**What you should do:** Among the lines below, keep only those from the one containing "now runs at" through the one containing "2. Does every", and reproduce them exactly.

═════ Extracted data ═════

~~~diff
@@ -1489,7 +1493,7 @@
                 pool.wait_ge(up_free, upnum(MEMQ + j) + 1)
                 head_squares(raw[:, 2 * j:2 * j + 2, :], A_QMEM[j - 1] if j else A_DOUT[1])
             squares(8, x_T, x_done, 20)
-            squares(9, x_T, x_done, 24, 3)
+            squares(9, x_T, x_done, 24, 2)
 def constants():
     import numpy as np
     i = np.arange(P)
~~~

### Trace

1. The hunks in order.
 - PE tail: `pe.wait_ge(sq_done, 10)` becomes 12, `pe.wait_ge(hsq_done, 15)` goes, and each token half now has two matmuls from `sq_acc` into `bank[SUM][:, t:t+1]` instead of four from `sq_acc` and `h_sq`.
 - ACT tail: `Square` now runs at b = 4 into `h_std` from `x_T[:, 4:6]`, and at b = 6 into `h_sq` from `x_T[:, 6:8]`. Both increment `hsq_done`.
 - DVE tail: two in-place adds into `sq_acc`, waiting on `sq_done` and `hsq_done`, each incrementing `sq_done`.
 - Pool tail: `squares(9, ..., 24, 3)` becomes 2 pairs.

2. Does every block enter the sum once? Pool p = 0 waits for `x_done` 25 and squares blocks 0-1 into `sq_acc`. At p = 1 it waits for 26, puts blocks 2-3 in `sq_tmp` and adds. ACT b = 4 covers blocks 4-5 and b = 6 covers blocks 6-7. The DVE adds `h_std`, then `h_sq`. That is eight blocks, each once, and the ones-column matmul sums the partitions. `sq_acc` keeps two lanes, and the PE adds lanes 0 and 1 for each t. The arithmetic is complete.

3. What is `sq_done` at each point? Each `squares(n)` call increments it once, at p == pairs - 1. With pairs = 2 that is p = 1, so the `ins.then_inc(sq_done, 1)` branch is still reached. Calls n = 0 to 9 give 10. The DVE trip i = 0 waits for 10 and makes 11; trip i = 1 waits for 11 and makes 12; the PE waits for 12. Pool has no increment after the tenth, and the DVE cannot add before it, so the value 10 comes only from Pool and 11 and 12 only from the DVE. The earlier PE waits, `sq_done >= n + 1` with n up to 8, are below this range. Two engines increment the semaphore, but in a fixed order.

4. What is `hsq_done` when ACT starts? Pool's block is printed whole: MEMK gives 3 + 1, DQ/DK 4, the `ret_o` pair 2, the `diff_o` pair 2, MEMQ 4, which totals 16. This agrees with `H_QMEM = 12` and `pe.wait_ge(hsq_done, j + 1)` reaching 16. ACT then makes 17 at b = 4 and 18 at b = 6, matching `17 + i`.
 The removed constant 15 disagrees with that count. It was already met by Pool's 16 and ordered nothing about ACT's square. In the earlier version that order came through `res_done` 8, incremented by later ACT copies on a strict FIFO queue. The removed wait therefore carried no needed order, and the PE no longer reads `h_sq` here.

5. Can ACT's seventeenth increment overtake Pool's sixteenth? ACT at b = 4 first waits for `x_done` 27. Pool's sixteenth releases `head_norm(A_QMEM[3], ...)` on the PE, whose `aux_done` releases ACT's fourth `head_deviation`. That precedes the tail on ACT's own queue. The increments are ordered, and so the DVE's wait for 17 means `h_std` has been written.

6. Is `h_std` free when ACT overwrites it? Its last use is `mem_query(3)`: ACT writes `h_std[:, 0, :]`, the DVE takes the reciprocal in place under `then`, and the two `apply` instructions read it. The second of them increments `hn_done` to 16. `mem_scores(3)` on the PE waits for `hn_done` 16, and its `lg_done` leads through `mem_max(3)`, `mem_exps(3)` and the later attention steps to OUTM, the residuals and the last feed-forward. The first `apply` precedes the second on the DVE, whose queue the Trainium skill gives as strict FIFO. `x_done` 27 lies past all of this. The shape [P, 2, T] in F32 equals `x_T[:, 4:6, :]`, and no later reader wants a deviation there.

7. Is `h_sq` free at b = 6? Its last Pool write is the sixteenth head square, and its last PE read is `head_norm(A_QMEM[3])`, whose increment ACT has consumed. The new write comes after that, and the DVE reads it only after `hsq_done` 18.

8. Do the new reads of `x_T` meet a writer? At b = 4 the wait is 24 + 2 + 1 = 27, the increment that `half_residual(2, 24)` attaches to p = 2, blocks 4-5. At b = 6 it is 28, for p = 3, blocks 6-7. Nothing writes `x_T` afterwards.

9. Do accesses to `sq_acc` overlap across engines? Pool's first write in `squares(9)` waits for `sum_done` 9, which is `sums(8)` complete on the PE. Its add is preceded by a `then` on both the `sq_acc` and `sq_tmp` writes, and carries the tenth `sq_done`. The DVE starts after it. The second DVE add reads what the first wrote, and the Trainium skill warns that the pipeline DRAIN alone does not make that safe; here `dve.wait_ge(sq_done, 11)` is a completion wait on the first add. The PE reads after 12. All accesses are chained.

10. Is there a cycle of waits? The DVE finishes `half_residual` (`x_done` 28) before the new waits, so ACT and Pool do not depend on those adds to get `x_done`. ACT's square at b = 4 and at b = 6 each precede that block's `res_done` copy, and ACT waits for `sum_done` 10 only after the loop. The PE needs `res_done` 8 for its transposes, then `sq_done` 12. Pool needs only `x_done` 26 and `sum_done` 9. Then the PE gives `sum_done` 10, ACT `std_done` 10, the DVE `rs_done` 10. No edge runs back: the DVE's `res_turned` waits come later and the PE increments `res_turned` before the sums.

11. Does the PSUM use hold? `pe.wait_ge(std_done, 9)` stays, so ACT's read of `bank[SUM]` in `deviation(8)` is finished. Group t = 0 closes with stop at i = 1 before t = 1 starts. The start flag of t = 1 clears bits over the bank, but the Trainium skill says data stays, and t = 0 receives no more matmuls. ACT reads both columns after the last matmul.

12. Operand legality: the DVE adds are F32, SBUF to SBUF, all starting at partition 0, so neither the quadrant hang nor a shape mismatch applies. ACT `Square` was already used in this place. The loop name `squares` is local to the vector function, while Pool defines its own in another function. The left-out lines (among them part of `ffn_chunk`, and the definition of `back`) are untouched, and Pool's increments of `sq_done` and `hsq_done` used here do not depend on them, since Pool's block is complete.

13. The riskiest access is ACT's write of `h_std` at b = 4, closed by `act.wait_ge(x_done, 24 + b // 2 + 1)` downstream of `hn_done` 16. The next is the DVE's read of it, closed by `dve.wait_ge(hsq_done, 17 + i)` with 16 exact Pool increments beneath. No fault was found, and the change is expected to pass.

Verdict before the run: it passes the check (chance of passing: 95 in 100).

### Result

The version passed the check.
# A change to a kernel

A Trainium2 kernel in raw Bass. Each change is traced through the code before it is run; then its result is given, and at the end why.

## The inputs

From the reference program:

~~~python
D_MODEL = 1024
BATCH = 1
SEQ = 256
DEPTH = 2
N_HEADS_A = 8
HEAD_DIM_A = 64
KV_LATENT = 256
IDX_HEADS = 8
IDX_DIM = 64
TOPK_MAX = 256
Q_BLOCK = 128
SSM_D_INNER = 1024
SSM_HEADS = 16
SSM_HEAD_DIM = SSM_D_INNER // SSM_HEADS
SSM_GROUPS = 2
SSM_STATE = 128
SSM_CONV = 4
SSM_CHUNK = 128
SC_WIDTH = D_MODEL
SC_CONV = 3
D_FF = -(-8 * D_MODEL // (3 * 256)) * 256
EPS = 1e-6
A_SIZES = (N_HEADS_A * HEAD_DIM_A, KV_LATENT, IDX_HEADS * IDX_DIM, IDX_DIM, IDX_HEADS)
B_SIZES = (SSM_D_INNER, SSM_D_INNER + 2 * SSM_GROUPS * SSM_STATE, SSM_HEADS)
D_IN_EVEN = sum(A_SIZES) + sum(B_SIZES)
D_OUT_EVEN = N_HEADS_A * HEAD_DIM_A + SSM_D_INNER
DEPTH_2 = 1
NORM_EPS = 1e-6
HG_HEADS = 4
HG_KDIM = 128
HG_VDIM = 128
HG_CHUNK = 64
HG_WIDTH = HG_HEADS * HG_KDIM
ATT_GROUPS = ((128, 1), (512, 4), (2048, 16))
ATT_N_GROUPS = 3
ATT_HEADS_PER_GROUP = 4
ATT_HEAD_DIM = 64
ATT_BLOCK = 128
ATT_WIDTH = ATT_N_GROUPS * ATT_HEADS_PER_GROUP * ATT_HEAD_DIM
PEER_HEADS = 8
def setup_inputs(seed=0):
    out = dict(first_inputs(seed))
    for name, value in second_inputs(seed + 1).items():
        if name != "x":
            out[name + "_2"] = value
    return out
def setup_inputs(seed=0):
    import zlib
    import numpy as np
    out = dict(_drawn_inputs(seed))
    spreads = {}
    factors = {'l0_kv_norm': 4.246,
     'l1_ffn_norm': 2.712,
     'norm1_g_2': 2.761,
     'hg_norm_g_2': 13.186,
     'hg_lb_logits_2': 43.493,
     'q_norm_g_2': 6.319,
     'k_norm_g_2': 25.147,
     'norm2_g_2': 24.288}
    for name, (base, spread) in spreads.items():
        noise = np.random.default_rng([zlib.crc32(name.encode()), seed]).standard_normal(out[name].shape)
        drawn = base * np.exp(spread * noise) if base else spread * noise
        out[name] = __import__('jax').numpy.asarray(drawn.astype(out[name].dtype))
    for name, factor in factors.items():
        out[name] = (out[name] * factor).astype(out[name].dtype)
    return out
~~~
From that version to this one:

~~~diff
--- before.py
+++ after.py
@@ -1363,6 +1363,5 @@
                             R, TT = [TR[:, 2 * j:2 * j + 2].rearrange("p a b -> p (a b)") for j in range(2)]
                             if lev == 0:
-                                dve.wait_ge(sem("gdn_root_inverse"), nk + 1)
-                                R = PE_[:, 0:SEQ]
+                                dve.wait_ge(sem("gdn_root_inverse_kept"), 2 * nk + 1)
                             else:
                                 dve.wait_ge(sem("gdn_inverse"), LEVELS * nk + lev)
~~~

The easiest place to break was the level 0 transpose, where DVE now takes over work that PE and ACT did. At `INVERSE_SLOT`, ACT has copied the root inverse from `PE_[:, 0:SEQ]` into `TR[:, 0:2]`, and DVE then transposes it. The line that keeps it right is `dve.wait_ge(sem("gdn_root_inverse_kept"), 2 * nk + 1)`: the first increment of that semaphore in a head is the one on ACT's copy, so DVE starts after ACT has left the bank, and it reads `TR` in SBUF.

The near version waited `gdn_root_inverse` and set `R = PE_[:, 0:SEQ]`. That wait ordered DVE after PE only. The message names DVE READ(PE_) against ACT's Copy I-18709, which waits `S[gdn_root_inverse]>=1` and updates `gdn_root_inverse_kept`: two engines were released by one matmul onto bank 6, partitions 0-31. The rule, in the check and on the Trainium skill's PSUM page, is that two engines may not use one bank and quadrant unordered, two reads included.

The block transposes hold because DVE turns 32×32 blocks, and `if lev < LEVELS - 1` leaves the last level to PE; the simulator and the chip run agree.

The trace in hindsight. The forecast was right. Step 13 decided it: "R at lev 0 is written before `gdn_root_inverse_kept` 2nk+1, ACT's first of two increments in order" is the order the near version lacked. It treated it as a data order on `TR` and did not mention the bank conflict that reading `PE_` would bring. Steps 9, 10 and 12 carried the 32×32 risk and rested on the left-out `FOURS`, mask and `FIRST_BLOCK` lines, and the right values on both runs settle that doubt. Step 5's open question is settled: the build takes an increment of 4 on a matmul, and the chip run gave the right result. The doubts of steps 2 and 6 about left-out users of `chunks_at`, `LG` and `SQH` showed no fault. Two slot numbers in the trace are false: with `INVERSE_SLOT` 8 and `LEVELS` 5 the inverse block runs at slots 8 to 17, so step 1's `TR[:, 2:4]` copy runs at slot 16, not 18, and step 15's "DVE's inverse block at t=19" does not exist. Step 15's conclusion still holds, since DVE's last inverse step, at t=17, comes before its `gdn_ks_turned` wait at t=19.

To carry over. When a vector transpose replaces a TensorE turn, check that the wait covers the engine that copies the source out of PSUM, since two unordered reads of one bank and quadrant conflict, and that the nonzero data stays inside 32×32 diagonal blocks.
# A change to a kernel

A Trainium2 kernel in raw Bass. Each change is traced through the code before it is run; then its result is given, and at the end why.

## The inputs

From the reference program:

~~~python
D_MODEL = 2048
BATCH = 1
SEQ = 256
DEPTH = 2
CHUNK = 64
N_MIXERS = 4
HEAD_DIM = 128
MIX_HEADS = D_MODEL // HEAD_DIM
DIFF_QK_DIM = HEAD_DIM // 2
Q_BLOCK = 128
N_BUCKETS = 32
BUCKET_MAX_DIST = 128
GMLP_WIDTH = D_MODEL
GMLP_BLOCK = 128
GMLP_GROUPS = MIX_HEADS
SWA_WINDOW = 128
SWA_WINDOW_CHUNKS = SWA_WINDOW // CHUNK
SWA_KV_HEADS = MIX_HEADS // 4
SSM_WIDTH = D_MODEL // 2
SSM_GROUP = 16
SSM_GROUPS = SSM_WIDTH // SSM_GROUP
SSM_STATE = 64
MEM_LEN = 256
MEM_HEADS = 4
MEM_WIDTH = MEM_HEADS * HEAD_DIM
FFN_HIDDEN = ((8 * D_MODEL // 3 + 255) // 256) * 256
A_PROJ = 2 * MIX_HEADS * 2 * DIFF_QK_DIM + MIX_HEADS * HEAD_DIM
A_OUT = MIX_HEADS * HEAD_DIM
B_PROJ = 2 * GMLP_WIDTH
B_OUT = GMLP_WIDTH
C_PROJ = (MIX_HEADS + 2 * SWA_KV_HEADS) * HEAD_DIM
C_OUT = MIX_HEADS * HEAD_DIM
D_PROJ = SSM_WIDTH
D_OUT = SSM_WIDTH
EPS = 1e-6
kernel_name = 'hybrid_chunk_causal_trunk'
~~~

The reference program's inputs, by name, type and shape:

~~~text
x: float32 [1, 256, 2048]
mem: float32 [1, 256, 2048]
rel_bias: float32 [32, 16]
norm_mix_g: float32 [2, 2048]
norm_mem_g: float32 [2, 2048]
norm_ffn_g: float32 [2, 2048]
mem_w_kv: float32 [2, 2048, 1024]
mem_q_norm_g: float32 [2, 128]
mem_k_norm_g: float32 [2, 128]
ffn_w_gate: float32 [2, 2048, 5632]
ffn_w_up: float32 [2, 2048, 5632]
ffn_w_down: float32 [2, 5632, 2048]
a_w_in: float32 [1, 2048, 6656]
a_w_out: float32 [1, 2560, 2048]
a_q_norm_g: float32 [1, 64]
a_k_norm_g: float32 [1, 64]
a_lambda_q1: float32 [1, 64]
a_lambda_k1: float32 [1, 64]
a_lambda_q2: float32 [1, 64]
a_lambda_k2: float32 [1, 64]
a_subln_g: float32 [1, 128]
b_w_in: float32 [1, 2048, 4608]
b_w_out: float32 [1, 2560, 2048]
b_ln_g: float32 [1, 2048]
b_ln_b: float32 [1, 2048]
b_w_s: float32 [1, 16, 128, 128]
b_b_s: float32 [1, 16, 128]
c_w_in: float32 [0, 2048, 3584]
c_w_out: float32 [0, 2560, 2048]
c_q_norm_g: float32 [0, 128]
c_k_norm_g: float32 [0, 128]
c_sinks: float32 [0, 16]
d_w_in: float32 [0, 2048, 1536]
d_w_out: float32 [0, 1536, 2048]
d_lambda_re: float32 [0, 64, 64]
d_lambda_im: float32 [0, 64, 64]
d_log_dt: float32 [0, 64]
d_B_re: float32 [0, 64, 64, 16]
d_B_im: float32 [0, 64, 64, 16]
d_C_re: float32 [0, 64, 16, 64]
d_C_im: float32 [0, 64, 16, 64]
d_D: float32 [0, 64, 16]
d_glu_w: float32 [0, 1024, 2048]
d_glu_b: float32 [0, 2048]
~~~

═════

**Exercise response:**
 - ACT tail: `Square` now runs at b = 4 into `h_std` from `x_T[:, 4:6]`, and at b = 6 into `h_sq` from `x_T[:, 6:8]`. Both increment `hsq_done`.
 - DVE tail: two in-place adds into `sq_acc`, waiting on `sq_done` and `hsq_done`, each incrementing `sq_done`.
 - Pool tail: `squares(9, ..., 24, 3)` becomes 2 pairs.

2. Does every block enter the sum once? Pool p = 0 waits for `x_done` 25 and squares blocks 0-1 into `sq_acc`. At p = 1 it waits for 26, puts blocks 2-3 in `sq_tmp` and adds. ACT b = 4 covers blocks 4-5 and b = 6 covers blocks 6-7. The DVE adds `h_std`, then `h_sq`. That is eight blocks, each once, and the ones-column matmul sums the partitions. `sq_acc` keeps two lanes, and the PE adds lanes 0 and 1 for each t. The arithmetic is complete.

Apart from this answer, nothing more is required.